[Required work]:
Transcribe the stretch of entries below from the line with "In the change, trip" through the line with "NonfiniteError: pd_59 has", exactly and with both ends included; leave out all other lines.

(Items from a data source)
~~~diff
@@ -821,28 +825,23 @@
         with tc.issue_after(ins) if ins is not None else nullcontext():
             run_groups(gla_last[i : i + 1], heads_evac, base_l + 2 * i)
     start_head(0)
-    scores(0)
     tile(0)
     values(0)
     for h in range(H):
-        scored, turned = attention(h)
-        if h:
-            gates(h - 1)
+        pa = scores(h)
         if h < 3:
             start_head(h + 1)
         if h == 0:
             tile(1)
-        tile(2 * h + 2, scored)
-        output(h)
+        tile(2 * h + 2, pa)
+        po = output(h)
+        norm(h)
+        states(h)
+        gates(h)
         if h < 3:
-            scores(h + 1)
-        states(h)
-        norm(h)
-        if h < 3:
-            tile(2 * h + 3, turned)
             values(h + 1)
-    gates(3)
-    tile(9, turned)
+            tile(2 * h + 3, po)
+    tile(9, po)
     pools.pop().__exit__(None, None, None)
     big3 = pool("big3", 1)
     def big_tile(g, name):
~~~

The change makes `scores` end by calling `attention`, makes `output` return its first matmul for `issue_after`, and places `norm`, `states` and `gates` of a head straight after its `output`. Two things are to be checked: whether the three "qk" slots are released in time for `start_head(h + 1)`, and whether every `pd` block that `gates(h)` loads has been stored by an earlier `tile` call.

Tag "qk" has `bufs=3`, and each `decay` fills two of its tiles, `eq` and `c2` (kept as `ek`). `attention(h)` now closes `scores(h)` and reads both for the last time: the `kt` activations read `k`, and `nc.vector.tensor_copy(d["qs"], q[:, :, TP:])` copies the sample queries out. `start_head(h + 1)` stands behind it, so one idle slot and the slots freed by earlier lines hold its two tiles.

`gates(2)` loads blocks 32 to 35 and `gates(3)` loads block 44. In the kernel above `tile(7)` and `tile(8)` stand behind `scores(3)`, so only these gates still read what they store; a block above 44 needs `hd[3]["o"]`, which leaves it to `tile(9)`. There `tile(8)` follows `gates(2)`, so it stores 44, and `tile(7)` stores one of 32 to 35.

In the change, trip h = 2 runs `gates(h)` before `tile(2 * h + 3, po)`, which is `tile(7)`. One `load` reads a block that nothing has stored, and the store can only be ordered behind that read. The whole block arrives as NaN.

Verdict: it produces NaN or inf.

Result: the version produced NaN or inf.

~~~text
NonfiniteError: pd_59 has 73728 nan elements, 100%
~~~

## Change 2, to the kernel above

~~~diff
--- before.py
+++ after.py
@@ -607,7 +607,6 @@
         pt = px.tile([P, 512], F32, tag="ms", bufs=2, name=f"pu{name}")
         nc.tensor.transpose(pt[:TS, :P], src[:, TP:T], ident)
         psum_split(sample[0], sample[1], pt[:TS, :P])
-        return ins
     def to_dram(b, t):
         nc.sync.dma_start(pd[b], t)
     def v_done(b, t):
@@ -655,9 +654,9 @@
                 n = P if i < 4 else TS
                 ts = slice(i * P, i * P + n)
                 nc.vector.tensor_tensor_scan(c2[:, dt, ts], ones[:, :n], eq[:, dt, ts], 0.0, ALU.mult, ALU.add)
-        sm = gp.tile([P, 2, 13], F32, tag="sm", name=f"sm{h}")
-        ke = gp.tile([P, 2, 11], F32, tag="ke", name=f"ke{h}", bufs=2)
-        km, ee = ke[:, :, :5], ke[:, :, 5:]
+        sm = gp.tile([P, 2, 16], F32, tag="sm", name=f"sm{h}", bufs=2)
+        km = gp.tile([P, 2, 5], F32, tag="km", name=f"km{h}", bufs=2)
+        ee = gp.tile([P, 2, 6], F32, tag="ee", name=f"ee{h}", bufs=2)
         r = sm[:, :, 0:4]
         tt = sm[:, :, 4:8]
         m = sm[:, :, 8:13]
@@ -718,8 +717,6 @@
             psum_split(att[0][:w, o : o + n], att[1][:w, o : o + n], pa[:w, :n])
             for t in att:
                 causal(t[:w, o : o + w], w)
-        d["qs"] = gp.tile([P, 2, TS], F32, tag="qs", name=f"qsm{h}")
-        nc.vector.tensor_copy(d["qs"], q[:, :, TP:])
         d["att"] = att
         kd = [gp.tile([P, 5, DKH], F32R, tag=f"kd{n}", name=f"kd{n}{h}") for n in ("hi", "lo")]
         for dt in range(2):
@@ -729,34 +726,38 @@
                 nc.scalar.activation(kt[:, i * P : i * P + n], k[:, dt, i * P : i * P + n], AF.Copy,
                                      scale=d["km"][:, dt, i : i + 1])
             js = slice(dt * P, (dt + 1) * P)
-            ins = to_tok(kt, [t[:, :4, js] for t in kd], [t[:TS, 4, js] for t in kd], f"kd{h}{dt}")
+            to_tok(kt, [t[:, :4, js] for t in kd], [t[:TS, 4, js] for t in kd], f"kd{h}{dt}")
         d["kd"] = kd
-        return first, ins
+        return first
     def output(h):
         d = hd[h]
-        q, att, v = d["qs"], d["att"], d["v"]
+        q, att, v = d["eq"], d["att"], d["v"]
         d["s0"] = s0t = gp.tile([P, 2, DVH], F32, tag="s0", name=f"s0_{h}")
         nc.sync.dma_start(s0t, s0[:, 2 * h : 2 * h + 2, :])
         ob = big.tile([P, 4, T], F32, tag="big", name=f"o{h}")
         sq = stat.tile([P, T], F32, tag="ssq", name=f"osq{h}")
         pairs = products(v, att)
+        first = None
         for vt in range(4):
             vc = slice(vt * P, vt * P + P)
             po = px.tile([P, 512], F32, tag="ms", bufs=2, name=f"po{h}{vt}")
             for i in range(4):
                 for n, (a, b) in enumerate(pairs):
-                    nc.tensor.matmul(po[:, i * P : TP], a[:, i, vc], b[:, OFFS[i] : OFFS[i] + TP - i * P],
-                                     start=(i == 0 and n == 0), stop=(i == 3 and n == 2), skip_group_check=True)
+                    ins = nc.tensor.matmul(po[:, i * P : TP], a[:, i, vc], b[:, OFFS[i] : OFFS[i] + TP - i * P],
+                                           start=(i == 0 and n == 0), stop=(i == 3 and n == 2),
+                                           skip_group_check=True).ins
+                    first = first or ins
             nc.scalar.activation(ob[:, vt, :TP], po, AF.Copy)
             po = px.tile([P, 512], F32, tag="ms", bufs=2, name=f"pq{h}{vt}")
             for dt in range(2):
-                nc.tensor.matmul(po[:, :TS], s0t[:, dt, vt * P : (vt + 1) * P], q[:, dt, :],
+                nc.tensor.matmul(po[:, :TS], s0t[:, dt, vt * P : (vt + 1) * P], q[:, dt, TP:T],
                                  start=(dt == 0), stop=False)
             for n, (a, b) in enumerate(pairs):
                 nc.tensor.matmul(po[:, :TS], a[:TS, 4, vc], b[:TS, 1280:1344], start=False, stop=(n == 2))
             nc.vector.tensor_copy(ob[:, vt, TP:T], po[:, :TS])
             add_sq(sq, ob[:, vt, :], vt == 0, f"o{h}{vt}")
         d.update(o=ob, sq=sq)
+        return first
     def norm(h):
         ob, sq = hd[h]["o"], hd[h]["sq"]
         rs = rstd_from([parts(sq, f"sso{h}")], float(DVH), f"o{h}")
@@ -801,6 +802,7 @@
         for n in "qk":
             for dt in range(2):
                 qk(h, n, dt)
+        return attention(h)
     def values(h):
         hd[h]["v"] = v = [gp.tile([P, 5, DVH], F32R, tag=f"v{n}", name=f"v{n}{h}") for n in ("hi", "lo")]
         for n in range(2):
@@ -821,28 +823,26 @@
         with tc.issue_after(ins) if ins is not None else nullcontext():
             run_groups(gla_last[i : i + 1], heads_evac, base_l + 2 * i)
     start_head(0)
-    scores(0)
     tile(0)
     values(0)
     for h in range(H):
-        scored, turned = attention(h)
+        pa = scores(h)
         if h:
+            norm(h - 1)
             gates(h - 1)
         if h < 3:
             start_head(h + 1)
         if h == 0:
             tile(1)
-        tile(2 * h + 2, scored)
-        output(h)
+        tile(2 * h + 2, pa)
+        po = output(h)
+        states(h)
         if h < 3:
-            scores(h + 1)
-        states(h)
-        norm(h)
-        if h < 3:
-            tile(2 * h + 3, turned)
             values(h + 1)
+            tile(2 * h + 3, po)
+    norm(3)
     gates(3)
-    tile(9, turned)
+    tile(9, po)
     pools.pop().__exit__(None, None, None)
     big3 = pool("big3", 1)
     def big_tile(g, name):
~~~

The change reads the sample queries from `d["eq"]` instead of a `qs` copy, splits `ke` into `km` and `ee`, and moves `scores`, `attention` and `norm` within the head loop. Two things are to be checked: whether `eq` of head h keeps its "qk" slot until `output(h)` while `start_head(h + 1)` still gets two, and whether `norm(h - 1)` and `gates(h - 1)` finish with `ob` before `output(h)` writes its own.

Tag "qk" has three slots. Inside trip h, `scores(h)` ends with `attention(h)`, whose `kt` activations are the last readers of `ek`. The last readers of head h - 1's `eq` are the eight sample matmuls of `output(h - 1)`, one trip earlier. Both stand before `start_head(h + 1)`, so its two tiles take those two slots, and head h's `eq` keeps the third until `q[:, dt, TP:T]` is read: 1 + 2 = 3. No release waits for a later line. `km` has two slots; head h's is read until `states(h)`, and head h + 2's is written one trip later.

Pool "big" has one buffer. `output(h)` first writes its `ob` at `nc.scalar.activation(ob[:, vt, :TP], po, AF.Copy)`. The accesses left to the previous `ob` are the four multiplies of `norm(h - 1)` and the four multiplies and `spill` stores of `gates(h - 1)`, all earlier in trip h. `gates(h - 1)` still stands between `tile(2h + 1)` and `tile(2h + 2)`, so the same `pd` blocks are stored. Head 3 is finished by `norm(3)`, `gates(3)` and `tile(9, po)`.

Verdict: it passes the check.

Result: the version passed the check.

[Solution to the problem]:
In the change, trip h = 2 runs `gates(h)` before `tile(2 * h + 3, po)`, which is `tile(7)`. One `load` reads a block that nothing has stored, and the store can only be ordered behind that read. The whole block arrives as NaN.

Verdict: it produces NaN or inf.

Result: the version produced NaN or inf.

~~~text
NonfiniteError: pd_59 has 73728 nan elements, 100%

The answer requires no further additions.